EXERCISE DESCRIPTION:
For each line below that contains the word "True", return that line.

--- DATA TO USE ---

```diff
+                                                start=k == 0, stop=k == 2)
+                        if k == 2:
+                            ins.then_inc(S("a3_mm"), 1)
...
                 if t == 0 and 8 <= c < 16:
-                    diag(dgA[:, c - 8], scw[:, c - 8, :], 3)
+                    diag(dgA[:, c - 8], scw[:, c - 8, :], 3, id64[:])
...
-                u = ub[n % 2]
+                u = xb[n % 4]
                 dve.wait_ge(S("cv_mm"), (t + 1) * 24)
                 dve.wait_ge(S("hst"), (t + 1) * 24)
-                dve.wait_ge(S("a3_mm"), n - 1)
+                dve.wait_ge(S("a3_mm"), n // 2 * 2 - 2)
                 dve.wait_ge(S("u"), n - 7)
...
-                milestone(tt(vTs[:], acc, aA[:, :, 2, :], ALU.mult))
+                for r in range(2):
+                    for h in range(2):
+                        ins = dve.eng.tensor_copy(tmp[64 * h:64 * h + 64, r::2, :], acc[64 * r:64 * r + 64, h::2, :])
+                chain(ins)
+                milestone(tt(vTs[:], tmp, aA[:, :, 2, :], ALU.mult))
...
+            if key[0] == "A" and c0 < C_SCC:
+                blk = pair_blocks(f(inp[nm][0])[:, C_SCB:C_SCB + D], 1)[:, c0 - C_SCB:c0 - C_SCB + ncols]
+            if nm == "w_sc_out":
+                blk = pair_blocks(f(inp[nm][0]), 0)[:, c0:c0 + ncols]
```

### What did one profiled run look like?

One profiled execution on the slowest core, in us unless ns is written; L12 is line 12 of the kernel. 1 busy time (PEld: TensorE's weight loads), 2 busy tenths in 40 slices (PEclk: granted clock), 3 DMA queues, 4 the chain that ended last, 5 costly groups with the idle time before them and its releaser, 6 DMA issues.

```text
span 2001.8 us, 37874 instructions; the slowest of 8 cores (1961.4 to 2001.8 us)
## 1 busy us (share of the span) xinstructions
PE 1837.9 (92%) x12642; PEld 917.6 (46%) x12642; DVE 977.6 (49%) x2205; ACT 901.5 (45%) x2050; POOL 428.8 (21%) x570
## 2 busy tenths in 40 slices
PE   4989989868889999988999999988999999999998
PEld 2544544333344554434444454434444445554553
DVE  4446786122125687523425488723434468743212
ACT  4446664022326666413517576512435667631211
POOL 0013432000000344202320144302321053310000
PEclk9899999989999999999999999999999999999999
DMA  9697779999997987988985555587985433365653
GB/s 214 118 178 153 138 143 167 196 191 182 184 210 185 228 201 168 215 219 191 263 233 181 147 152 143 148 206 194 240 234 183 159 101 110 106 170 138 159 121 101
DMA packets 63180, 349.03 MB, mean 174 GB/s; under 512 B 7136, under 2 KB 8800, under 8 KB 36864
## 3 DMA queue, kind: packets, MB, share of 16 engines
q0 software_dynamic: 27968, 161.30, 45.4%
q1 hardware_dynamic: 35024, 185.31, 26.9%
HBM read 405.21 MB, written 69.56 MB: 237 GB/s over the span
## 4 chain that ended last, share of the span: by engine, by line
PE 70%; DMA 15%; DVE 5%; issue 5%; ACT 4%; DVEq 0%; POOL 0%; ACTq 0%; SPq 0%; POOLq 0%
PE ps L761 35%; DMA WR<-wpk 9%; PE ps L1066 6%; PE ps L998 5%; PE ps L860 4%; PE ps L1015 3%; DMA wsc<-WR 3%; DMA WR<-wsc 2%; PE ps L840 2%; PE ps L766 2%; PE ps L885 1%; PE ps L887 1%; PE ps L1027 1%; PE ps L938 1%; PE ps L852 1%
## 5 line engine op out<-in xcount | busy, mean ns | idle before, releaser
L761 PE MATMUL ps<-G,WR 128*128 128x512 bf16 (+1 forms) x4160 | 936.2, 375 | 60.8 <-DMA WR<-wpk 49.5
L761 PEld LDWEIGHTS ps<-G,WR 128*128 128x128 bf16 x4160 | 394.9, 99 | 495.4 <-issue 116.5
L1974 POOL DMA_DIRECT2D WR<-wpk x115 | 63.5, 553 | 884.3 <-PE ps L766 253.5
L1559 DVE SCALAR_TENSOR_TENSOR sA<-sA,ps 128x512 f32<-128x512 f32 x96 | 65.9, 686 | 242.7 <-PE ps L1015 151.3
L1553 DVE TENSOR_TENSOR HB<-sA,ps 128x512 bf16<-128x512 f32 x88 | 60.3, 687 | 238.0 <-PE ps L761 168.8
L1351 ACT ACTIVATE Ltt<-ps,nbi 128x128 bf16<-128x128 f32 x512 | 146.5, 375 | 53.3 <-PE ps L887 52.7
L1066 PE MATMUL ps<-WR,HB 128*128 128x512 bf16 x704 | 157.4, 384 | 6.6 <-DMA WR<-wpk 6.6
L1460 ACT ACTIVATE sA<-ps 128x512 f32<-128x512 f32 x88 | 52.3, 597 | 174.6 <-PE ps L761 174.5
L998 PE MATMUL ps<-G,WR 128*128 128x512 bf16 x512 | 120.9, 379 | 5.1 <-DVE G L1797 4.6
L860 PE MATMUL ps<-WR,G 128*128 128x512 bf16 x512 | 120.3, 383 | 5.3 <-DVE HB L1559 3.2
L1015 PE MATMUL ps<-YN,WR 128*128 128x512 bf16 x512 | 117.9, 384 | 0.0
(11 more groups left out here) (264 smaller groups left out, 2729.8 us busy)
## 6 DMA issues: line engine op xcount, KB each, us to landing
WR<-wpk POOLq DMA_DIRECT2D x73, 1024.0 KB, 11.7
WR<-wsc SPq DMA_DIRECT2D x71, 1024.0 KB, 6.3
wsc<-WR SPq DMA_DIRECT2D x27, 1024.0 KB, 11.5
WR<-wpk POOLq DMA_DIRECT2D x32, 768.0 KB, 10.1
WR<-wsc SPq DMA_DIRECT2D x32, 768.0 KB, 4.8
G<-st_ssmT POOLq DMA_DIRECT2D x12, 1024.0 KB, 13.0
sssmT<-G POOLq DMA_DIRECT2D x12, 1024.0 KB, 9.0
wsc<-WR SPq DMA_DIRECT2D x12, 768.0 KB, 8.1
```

---
--- DATA TO USE ---

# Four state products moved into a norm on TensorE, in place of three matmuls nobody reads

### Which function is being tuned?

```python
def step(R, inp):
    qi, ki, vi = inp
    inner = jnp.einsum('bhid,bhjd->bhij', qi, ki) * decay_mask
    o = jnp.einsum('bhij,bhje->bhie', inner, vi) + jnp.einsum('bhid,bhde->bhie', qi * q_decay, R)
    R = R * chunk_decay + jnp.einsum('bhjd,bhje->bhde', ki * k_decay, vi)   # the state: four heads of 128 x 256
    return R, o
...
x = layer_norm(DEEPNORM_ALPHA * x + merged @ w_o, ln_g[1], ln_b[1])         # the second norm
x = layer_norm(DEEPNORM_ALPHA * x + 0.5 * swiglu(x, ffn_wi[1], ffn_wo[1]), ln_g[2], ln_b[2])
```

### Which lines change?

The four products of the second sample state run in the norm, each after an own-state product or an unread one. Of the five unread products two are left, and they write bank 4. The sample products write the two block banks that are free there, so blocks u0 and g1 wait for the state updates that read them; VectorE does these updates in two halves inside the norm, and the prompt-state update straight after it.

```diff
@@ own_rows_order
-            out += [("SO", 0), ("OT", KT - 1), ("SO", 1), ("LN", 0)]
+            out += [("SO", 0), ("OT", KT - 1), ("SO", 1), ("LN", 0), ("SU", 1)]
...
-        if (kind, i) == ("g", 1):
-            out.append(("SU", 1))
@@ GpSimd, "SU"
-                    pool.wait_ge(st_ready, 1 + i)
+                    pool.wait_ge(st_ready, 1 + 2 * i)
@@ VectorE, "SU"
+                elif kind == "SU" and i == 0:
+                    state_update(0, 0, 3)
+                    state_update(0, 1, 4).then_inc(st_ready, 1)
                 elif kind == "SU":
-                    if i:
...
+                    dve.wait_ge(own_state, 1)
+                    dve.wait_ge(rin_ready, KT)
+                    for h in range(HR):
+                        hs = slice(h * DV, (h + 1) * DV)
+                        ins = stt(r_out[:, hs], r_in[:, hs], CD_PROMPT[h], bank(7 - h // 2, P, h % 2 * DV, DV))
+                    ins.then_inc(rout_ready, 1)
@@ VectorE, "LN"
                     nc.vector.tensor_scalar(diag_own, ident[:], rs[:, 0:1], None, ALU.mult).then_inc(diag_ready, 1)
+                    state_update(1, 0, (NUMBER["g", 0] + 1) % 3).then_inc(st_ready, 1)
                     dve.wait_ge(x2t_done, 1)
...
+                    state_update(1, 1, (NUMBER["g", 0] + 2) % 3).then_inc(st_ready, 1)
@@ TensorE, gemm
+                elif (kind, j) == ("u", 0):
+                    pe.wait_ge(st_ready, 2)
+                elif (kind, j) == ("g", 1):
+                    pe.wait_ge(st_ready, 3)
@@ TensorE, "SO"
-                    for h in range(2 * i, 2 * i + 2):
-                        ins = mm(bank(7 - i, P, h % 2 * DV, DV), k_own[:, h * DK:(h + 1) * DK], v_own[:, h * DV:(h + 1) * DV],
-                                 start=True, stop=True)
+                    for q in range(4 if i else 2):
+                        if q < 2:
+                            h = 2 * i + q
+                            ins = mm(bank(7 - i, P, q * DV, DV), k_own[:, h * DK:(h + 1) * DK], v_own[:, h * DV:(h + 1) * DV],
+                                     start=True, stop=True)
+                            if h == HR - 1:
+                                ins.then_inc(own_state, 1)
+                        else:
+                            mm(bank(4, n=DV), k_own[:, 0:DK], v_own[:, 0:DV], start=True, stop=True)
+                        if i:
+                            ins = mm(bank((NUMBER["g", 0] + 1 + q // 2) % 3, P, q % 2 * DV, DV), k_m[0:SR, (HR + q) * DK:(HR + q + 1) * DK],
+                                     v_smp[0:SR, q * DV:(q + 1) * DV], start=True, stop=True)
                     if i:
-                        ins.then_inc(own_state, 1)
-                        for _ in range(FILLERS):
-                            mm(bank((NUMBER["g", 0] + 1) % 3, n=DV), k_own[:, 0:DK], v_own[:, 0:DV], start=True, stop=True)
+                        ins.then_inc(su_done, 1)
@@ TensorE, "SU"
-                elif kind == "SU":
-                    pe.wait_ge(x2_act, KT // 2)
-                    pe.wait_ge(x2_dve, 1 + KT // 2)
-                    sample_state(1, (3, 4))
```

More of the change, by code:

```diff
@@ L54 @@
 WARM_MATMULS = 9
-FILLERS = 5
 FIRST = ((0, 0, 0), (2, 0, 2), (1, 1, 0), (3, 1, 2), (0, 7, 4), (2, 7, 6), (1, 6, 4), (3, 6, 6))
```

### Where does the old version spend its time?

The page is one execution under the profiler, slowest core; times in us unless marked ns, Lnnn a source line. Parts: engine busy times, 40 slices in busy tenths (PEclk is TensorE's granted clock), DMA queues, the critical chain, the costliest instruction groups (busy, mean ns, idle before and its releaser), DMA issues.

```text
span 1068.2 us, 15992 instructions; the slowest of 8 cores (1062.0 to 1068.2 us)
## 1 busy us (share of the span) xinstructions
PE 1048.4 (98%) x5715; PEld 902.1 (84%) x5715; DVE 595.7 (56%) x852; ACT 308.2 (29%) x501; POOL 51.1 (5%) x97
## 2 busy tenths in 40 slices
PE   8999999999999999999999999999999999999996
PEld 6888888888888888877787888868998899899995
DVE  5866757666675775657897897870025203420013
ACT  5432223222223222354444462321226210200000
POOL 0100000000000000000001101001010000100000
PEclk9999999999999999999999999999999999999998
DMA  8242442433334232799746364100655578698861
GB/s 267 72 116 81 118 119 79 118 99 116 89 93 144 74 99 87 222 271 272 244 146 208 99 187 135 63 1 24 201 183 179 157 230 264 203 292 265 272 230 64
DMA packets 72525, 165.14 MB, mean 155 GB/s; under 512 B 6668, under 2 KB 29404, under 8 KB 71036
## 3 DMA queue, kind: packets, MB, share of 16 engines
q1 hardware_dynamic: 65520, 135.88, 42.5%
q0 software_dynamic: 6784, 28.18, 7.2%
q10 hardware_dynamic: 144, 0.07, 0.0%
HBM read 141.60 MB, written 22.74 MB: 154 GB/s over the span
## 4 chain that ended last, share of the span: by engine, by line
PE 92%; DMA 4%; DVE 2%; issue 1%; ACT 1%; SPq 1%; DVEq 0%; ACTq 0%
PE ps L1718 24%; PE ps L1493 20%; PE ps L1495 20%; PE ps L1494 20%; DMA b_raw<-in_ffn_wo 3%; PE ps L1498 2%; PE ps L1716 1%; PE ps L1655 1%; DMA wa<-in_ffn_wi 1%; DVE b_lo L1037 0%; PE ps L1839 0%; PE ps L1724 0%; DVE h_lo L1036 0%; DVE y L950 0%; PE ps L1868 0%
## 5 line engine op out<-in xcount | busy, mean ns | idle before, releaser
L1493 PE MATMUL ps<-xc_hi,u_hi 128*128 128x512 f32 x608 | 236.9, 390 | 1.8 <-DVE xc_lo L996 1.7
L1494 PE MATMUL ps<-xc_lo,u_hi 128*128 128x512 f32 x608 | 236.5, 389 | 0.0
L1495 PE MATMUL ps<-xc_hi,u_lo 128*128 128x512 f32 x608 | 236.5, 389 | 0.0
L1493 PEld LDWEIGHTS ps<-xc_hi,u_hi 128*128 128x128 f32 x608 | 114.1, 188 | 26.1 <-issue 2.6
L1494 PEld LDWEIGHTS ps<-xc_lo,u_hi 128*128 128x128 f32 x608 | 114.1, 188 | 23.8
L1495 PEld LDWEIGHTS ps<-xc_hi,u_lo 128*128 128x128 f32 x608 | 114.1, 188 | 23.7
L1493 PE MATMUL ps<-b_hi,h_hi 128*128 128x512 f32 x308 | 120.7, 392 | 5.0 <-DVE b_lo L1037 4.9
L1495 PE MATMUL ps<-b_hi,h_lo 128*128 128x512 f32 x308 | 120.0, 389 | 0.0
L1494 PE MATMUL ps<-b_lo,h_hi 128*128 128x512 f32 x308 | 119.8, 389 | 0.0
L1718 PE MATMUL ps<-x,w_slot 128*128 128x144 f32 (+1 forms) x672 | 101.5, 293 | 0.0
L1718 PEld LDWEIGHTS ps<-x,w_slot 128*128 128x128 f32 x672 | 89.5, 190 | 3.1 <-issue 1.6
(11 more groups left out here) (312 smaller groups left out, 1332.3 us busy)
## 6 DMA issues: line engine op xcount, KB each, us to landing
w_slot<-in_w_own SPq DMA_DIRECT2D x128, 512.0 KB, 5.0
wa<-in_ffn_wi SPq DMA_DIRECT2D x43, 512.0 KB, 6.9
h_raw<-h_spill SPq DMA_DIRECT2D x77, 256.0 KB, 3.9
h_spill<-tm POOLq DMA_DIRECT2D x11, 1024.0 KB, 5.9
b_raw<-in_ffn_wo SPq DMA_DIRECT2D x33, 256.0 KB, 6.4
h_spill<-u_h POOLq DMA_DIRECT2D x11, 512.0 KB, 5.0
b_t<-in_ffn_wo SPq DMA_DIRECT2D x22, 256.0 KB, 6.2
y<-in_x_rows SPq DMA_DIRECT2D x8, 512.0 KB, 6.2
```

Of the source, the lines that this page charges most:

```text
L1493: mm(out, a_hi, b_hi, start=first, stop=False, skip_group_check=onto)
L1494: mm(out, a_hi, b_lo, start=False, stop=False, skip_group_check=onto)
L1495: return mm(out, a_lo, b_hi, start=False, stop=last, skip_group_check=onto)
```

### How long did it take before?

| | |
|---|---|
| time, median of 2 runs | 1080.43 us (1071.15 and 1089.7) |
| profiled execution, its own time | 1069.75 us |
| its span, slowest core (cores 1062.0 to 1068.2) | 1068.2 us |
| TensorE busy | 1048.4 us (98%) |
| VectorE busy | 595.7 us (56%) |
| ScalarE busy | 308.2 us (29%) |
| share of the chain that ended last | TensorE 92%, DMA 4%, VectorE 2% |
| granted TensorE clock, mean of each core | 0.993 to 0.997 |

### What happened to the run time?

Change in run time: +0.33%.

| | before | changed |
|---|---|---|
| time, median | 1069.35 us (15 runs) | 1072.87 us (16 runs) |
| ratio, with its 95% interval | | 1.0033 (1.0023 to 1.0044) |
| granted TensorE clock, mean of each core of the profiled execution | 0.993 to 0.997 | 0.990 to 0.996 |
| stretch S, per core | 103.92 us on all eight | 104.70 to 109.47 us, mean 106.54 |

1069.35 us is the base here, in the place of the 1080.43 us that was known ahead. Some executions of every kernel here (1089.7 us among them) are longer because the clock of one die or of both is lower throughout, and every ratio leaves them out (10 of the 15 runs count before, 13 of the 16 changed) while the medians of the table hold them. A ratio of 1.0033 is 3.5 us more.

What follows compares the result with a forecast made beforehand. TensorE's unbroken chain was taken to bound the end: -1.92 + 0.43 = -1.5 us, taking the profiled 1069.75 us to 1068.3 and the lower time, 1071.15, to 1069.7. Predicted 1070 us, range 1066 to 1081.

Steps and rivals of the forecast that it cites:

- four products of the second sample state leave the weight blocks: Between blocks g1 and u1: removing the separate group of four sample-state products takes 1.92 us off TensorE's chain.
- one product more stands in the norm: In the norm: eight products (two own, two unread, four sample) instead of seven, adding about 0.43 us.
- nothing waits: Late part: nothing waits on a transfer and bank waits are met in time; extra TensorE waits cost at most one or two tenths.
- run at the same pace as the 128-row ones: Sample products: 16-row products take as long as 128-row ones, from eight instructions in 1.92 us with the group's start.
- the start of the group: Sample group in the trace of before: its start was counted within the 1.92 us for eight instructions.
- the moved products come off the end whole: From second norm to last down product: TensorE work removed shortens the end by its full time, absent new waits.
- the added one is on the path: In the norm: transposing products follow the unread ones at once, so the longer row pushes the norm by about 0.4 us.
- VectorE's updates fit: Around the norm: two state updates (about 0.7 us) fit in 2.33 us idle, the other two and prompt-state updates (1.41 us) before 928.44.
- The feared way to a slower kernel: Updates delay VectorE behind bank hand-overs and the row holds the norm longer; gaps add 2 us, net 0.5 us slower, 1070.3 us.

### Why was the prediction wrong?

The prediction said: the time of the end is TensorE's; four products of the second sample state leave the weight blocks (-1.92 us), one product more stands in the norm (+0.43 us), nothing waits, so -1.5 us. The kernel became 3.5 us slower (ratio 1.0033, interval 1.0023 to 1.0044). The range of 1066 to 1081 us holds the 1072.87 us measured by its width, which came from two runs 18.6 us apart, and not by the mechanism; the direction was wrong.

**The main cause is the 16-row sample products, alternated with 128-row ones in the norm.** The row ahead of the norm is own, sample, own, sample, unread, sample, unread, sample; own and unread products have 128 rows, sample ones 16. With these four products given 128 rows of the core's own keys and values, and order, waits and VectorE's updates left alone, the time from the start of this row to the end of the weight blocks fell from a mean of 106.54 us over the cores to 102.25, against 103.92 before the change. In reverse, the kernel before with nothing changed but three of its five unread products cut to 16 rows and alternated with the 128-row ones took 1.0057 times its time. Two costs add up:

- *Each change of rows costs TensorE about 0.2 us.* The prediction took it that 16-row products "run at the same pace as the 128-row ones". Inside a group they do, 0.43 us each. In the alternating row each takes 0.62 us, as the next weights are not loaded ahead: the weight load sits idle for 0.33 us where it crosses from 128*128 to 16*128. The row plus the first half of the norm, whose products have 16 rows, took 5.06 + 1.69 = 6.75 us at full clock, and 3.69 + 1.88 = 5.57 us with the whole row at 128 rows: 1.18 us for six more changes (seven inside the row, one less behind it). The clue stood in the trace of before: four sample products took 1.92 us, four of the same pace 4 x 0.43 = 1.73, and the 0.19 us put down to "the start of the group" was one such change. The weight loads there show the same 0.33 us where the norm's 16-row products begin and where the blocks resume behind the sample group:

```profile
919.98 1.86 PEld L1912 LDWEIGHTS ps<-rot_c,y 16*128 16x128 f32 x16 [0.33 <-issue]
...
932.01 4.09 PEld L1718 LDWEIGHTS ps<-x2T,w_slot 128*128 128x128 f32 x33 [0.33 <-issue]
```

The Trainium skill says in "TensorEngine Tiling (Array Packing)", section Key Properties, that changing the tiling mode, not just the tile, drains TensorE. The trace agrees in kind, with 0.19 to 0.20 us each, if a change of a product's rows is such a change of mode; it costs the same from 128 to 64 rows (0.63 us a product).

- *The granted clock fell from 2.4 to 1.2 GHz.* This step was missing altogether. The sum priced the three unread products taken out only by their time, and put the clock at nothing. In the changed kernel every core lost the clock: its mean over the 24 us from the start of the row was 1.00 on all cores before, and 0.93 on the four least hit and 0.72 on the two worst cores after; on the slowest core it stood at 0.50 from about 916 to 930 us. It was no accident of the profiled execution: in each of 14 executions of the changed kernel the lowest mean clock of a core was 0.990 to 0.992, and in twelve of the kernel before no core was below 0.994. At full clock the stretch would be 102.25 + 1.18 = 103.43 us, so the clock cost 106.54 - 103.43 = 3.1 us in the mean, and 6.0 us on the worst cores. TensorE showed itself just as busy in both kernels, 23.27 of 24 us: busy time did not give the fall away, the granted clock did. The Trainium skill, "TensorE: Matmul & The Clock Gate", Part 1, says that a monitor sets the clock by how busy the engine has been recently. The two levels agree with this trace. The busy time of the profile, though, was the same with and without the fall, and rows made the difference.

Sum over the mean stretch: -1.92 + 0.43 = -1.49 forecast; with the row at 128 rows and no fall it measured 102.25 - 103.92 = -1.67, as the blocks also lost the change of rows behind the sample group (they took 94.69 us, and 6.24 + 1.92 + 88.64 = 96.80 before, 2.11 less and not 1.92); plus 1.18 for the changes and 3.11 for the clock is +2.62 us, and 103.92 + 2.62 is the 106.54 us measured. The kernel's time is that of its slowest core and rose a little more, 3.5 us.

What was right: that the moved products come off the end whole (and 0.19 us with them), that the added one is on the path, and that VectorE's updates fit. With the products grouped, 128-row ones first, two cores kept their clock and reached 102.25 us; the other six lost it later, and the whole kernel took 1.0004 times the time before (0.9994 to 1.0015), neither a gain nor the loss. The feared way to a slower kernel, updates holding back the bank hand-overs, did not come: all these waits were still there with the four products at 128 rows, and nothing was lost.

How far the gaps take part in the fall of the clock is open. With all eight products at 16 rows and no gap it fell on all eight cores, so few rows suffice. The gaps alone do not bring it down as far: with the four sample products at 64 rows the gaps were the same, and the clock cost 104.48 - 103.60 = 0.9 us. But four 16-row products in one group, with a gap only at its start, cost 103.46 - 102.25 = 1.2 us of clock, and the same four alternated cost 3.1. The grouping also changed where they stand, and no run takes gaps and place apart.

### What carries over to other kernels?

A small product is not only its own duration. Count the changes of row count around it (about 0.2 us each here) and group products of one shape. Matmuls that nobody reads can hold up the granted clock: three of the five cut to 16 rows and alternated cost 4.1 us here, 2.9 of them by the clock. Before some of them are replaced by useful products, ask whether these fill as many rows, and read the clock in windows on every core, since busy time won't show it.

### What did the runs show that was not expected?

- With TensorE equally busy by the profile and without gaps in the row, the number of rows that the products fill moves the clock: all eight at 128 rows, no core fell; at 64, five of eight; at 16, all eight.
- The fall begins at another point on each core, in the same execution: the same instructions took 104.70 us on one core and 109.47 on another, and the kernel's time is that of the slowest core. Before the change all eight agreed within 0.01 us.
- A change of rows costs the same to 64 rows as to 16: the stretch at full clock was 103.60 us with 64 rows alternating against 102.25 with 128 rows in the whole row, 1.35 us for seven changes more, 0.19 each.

---

TASK RESULT:
-                                 start=True, stop=True)
+                                     start=True, stop=True)
+                            mm(bank(4, n=DV), k_own[:, 0:DK], v_own[:, 0:DV], start=True, stop=True)
+                                     v_smp[0:SR, q * DV:(q + 1) * DV], start=True, stop=True)
-                            mm(bank((NUMBER["g", 0] + 1) % 3, n=DV), k_own[:, 0:DK], v_own[:, 0:DV], start=True, stop=True)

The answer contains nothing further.